Task instructions: Please copy all of the records exactly, leaving nothing out.

Record excerpts:
BEGIN

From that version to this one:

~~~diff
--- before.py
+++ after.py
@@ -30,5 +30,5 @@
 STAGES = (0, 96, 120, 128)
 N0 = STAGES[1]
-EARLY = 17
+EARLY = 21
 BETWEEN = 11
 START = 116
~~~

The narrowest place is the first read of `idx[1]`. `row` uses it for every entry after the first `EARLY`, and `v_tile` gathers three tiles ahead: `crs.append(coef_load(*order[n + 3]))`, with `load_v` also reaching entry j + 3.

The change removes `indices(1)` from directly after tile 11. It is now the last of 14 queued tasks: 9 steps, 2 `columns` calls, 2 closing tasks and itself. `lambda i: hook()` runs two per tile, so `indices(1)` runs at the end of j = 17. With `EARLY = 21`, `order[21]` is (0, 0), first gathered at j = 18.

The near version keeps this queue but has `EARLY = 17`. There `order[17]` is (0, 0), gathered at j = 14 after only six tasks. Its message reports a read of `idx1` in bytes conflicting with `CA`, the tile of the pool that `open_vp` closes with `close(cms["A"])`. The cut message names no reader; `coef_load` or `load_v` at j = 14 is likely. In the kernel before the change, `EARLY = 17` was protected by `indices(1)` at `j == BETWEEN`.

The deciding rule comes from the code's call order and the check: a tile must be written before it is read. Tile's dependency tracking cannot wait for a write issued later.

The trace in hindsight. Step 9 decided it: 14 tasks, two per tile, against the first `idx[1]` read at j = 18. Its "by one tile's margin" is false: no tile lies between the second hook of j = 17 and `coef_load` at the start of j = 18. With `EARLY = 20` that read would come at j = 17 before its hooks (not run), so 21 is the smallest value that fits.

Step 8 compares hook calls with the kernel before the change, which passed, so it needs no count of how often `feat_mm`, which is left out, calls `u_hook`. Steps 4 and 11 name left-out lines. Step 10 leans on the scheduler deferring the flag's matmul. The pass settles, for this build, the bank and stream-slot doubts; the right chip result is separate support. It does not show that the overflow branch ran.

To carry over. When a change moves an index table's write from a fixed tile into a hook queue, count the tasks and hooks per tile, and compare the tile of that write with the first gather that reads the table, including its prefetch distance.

END

Response area:
From that version to this one:

~~~diff
--- before.py
+++ after.py
@@ -30,5 +30,5 @@
 STAGES = (0, 96, 120, 128)
 N0 = STAGES[1]
-EARLY = 17
+EARLY = 21
 BETWEEN = 11
 START = 116
~~~

The narrowest place is the first read of `idx[1]`. `row` uses it for every entry after the first `EARLY`, and `v_tile` gathers three tiles ahead: `crs.append(coef_load(*order[n + 3]))`, with `load_v` also reaching entry j + 3.

The change removes `indices(1)` from directly after tile 11. It is now the last of 14 queued tasks: 9 steps, 2 `columns` calls, 2 closing tasks and itself. `lambda i: hook()` runs two per tile, so `indices(1)` runs at the end of j = 17. With `EARLY = 21`, `order[21]` is (0, 0), first gathered at j = 18.

The near version keeps this queue but has `EARLY = 17`. There `order[17]` is (0, 0), gathered at j = 14 after only six tasks. Its message reports a read of `idx1` in bytes conflicting with `CA`, the tile of the pool that `open_vp` closes with `close(cms["A"])`. The cut message names no reader; `coef_load` or `load_v` at j = 14 is likely. In the kernel before the change, `EARLY = 17` was protected by `indices(1)` at `j == BETWEEN`.

The deciding rule comes from the code's call order and the check: a tile must be written before it is read. Tile's dependency tracking cannot wait for a write issued later.

The trace in hindsight. Step 9 decided it: 14 tasks, two per tile, against the first `idx[1]` read at j = 18. Its "by one tile's margin" is false: no tile lies between the second hook of j = 17 and `coef_load` at the start of j = 18. With `EARLY = 20` that read would come at j = 17 before its hooks (not run), so 21 is the smallest value that fits.

Step 8 compares hook calls with the kernel before the change, which passed, so it needs no count of how often `feat_mm`, which is left out, calls `u_hook`. Steps 4 and 11 name left-out lines. Step 10 leans on the scheduler deferring the flag's matmul. The pass settles, for this build, the bank and stream-slot doubts; the right chip result is separate support. It does not show that the overflow branch ran.

To carry over. When a change moves an index table's write from a fixed tile into a hook queue, count the tasks and hooks per tile, and compare the tile of that write with the first gather that reads the table, including its prefetch distance.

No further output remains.